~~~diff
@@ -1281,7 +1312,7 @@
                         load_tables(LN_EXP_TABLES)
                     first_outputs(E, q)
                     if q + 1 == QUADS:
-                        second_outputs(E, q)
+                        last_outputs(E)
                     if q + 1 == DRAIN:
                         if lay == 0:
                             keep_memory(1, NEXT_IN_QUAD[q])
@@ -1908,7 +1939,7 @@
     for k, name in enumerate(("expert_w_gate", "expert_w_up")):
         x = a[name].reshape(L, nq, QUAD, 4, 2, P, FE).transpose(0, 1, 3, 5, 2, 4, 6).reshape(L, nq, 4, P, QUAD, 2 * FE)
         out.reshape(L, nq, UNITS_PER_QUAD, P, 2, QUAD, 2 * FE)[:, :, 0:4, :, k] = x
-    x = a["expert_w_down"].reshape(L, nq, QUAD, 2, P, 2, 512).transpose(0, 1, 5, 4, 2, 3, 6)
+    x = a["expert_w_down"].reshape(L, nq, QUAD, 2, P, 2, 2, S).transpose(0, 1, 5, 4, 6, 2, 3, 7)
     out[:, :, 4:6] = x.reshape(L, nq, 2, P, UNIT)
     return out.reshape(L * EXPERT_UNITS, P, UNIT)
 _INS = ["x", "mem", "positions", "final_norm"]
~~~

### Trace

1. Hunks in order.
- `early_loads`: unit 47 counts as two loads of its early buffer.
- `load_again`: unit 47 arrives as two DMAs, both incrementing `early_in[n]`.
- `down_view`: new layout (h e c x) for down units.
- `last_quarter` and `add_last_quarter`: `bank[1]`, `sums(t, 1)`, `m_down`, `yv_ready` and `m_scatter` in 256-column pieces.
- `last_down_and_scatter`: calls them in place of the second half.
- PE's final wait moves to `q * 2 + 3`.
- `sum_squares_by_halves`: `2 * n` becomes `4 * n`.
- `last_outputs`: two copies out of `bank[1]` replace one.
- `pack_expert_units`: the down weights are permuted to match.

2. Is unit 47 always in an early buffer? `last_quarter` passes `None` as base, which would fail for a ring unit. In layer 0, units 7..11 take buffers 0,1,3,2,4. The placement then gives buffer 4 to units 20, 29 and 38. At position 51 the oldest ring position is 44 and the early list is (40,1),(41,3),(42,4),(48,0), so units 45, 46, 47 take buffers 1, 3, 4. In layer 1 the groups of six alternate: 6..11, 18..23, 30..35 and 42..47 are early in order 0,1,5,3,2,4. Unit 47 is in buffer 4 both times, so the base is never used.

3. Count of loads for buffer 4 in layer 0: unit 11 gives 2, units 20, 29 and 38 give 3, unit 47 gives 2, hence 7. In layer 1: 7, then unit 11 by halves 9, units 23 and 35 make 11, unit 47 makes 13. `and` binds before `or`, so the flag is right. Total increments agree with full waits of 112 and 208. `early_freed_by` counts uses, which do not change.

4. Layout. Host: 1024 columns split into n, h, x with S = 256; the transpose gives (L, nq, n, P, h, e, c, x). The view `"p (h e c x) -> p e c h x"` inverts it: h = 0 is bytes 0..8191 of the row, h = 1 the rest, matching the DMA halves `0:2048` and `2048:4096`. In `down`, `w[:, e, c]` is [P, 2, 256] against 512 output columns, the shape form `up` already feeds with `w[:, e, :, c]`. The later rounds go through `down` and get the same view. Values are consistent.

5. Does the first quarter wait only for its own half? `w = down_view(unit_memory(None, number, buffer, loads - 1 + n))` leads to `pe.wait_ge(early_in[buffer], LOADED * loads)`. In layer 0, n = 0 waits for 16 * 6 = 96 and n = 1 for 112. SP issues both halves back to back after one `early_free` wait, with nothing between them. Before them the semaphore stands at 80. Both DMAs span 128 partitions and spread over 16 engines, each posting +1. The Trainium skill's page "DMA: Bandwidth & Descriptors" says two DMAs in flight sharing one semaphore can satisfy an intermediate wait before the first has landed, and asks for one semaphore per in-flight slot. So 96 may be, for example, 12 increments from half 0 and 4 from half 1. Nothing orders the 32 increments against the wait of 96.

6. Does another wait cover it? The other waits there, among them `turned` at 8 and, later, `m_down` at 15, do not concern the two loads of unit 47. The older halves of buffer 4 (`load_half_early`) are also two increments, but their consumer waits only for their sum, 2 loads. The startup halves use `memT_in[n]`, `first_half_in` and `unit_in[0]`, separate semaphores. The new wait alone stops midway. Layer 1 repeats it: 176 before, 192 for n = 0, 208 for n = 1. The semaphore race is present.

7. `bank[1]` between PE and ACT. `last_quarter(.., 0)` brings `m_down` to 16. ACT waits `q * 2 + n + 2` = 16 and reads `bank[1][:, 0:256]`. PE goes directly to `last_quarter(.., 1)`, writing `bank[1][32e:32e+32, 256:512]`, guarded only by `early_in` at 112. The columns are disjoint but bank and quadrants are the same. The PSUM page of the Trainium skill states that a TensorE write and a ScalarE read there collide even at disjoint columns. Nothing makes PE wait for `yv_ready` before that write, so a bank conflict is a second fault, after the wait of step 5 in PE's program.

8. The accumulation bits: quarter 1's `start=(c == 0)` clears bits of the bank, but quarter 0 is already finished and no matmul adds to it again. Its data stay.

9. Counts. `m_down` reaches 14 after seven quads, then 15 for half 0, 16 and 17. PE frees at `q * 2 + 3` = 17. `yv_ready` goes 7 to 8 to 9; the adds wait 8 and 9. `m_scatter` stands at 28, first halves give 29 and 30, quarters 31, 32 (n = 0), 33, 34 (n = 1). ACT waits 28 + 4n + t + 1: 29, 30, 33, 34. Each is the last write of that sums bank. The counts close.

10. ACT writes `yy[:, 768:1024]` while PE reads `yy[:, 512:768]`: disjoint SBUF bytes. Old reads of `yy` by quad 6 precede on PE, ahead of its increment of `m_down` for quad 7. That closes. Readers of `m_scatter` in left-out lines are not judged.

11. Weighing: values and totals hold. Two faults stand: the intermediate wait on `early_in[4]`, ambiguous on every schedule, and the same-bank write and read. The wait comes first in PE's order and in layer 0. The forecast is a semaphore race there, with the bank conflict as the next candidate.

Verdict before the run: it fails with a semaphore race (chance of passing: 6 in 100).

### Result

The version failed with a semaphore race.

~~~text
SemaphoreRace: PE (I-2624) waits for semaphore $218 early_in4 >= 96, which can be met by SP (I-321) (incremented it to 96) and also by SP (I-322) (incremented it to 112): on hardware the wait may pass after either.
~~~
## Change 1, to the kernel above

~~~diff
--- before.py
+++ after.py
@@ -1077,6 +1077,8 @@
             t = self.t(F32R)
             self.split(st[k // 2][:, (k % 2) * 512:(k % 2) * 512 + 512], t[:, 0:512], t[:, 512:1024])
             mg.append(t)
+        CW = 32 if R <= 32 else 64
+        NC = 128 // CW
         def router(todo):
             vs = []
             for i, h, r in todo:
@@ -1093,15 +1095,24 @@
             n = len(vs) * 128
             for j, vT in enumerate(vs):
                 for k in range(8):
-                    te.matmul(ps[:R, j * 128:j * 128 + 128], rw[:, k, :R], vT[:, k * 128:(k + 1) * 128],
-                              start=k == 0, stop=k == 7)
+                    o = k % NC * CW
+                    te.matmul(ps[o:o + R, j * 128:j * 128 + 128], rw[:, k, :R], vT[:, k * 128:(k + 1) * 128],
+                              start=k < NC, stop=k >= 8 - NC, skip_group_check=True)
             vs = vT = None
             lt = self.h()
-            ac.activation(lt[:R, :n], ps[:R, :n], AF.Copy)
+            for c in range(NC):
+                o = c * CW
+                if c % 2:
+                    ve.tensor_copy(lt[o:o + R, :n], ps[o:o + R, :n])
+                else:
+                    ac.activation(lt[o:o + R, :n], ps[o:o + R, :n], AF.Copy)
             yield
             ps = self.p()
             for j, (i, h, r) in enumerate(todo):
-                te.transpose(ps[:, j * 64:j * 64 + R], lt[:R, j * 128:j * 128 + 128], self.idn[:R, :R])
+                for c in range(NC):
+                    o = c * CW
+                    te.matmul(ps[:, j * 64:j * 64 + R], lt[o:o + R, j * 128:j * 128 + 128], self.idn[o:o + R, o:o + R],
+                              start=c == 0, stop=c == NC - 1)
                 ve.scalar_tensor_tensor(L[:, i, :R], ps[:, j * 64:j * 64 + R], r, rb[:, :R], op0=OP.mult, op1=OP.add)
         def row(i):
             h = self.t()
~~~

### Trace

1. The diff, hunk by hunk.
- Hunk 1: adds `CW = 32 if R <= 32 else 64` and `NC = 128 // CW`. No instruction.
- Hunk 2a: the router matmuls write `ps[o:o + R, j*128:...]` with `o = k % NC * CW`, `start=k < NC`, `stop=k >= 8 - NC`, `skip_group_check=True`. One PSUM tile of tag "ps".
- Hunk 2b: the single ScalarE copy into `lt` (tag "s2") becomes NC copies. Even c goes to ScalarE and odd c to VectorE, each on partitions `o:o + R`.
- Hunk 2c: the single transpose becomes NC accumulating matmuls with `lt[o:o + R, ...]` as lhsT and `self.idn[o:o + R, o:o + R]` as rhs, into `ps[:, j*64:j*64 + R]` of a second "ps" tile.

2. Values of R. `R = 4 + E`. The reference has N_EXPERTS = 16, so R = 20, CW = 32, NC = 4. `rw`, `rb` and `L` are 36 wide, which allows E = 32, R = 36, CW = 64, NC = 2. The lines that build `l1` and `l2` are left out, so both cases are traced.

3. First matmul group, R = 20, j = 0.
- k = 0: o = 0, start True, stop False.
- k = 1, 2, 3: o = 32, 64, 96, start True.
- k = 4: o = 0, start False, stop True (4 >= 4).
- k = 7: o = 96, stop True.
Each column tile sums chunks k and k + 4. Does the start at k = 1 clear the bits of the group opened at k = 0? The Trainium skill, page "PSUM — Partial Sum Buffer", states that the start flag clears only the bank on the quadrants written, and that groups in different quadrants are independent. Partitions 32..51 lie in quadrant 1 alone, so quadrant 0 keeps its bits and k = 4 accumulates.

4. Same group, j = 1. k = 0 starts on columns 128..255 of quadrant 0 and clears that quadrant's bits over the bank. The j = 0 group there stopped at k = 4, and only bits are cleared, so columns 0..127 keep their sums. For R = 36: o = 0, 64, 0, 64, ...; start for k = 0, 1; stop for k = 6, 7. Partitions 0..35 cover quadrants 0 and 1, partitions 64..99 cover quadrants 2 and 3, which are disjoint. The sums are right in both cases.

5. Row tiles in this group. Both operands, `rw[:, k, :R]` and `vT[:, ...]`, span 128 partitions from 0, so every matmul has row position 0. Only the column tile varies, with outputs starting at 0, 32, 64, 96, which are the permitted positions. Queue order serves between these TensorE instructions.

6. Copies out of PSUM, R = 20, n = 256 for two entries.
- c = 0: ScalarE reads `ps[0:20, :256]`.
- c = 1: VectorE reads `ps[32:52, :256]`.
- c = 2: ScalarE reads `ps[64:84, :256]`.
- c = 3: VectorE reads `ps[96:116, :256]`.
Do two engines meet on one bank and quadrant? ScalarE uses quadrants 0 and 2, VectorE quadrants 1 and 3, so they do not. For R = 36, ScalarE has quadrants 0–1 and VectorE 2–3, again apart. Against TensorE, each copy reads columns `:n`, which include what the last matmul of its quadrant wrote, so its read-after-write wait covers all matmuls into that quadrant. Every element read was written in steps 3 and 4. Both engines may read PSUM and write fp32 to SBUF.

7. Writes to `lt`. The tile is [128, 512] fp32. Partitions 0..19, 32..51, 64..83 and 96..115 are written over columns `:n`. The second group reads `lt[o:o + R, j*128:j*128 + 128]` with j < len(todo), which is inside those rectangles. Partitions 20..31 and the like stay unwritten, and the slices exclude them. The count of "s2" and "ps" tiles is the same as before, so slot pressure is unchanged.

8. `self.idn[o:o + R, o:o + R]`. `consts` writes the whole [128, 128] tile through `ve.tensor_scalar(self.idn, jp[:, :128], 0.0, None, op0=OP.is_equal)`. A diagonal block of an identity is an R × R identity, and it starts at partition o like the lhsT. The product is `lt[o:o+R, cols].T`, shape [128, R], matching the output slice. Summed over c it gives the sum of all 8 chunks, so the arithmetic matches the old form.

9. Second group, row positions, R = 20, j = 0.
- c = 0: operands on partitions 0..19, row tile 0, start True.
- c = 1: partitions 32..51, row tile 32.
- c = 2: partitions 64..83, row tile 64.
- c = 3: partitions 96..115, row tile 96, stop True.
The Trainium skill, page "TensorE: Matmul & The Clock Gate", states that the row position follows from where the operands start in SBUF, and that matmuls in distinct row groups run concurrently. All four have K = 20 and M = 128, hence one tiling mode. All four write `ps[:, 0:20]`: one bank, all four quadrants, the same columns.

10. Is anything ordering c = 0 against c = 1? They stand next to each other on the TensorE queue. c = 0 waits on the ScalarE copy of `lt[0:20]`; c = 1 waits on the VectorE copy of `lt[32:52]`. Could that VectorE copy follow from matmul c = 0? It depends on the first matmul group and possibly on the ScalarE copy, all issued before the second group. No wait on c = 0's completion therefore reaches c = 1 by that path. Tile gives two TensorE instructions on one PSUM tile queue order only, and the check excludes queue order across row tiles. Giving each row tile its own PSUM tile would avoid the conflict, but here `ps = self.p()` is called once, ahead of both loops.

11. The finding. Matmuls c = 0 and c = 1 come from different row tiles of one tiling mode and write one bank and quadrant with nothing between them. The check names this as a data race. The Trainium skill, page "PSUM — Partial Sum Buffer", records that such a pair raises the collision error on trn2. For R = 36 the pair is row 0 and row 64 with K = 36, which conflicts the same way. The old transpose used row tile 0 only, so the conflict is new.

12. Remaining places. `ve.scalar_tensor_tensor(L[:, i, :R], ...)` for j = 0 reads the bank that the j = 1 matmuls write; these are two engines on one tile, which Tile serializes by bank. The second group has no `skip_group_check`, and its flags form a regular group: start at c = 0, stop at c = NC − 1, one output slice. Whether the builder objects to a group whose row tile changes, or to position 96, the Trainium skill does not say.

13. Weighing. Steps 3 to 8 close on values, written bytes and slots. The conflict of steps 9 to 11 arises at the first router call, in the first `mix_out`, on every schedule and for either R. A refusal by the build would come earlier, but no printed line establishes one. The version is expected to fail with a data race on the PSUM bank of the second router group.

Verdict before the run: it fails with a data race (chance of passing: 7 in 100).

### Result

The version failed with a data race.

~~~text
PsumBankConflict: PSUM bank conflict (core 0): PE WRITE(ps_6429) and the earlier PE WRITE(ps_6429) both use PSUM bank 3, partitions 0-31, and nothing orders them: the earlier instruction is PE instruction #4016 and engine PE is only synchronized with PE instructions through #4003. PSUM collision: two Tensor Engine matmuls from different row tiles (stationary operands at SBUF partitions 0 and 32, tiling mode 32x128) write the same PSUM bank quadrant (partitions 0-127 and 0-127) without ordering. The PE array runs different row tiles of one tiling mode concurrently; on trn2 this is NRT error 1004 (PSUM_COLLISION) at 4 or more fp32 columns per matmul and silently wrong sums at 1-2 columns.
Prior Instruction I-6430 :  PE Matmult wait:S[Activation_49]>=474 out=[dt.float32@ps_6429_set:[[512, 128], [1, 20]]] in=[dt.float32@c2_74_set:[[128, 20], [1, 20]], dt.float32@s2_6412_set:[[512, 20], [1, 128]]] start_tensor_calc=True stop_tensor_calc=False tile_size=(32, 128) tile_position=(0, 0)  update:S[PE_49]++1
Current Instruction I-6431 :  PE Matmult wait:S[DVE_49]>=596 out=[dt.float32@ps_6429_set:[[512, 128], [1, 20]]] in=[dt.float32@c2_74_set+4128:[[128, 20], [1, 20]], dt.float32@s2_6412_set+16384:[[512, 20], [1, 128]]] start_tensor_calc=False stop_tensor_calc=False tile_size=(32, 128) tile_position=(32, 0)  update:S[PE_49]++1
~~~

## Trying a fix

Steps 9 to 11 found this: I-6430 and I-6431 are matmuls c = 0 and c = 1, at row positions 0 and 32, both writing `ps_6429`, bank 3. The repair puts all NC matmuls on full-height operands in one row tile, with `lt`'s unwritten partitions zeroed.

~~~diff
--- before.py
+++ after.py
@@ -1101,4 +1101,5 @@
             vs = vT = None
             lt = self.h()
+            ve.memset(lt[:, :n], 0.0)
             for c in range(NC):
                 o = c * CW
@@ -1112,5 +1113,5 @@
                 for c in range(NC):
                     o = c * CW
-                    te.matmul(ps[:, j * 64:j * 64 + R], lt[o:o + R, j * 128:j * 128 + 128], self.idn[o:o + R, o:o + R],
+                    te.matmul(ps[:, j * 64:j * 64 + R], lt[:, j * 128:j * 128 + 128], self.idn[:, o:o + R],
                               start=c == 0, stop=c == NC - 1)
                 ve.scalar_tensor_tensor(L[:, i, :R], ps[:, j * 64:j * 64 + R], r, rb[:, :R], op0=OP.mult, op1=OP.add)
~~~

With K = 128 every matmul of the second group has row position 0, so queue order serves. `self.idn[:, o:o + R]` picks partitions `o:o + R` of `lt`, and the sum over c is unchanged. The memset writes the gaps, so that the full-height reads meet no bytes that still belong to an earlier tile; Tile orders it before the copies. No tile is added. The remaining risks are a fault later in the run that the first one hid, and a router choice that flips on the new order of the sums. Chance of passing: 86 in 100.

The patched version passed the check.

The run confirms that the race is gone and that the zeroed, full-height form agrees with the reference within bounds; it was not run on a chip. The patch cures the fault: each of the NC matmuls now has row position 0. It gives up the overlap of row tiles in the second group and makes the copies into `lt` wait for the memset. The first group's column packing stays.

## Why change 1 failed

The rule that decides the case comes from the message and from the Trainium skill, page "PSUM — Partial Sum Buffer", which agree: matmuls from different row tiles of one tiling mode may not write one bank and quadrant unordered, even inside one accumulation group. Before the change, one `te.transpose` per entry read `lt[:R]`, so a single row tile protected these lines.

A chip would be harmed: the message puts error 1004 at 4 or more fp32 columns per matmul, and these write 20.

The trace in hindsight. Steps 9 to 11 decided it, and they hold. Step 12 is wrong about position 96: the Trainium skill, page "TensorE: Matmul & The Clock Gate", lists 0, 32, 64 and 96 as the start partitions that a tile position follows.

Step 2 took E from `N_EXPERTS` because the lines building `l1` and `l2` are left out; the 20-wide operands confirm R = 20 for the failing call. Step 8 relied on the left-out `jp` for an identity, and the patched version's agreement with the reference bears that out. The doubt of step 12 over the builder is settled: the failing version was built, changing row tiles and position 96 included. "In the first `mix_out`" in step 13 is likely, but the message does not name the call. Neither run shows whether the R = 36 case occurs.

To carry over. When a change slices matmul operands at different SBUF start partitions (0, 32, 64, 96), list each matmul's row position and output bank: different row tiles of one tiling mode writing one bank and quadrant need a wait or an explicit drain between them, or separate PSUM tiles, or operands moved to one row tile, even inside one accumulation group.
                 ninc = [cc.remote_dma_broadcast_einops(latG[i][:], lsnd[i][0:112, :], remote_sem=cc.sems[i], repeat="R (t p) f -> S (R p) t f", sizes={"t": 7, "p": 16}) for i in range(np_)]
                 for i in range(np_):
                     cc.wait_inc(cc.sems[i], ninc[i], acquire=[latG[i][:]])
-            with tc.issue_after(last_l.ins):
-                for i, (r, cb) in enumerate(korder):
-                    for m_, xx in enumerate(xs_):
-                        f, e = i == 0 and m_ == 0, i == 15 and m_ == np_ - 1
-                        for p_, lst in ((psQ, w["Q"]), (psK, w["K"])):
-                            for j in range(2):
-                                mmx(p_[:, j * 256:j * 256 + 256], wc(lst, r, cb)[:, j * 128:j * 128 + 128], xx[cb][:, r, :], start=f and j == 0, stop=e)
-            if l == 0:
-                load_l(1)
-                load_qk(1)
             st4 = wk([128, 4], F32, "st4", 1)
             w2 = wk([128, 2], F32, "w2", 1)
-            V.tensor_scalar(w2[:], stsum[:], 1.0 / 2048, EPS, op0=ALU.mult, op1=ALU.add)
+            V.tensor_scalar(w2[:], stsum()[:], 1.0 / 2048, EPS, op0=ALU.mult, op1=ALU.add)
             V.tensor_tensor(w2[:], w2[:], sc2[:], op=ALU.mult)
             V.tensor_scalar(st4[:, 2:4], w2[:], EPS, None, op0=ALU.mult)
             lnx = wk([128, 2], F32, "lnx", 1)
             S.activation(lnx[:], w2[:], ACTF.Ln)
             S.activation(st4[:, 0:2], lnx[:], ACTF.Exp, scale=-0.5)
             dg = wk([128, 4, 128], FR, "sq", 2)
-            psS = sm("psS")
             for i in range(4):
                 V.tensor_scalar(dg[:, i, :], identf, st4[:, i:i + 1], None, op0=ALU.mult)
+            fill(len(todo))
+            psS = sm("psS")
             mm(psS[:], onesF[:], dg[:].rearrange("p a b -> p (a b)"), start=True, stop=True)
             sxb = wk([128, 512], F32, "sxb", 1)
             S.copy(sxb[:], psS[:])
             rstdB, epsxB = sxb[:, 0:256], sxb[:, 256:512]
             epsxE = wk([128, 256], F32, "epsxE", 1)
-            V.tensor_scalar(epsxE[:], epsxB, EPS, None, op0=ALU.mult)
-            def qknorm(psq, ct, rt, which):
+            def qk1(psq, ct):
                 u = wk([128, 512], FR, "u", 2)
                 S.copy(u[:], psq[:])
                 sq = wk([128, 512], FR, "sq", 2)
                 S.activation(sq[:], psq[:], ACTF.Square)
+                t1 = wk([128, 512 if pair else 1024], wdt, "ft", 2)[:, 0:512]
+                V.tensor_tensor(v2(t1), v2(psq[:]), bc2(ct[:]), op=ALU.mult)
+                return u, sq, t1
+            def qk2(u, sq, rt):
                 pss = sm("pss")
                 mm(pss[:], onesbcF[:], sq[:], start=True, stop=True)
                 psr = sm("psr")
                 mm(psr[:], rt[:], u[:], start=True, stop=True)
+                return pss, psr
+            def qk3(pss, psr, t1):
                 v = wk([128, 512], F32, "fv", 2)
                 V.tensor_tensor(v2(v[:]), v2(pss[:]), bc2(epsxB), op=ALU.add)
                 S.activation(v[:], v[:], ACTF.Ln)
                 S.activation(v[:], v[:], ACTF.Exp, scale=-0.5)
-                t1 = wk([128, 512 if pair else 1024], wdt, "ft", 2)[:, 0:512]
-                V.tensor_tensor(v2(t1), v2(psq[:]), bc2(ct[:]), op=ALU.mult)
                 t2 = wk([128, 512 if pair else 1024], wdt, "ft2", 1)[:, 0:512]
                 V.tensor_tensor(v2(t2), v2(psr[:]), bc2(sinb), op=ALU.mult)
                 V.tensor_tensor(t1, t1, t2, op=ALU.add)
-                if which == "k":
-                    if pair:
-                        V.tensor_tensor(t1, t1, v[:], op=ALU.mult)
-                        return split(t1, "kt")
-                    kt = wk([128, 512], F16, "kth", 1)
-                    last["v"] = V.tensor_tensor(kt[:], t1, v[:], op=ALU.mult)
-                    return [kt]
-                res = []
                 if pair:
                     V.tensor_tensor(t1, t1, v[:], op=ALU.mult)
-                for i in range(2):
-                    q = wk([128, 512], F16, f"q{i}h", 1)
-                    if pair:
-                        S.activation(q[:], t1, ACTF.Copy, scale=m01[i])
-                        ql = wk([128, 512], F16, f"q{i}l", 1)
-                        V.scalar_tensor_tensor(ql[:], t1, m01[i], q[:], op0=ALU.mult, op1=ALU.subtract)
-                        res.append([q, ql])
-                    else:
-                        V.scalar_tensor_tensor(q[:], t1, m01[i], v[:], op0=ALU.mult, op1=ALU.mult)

※ ※ ※

### Aim of the task
For this task, copy every line of the material in which "DMAs" appears.

### Result of this task
- `load_again`: unit 47 arrives as two DMAs, both incrementing `early_in[n]`.
5. Does the first quarter wait only for its own half? `w = down_view(unit_memory(None, number, buffer, loads - 1 + n))` leads to `pe.wait_ge(early_in[buffer], LOADED * loads)`. In layer 0, n = 0 waits for 16 * 6 = 96 and n = 1 for 112. SP issues both halves back to back after one `early_free` wait, with nothing between them. Before them the semaphore stands at 80. Both DMAs span 128 partitions and spread over 16 engines, each posting +1. The Trainium skill's page "DMA: Bandwidth & Descriptors" says two DMAs in flight sharing one semaphore can satisfy an intermediate wait before the first has landed, and asks for one semaphore per in-flight slot. So 96 may be, for example, 12 increments from half 0 and 4 from half 1. Nothing orders the 32 increments against the wait of 96.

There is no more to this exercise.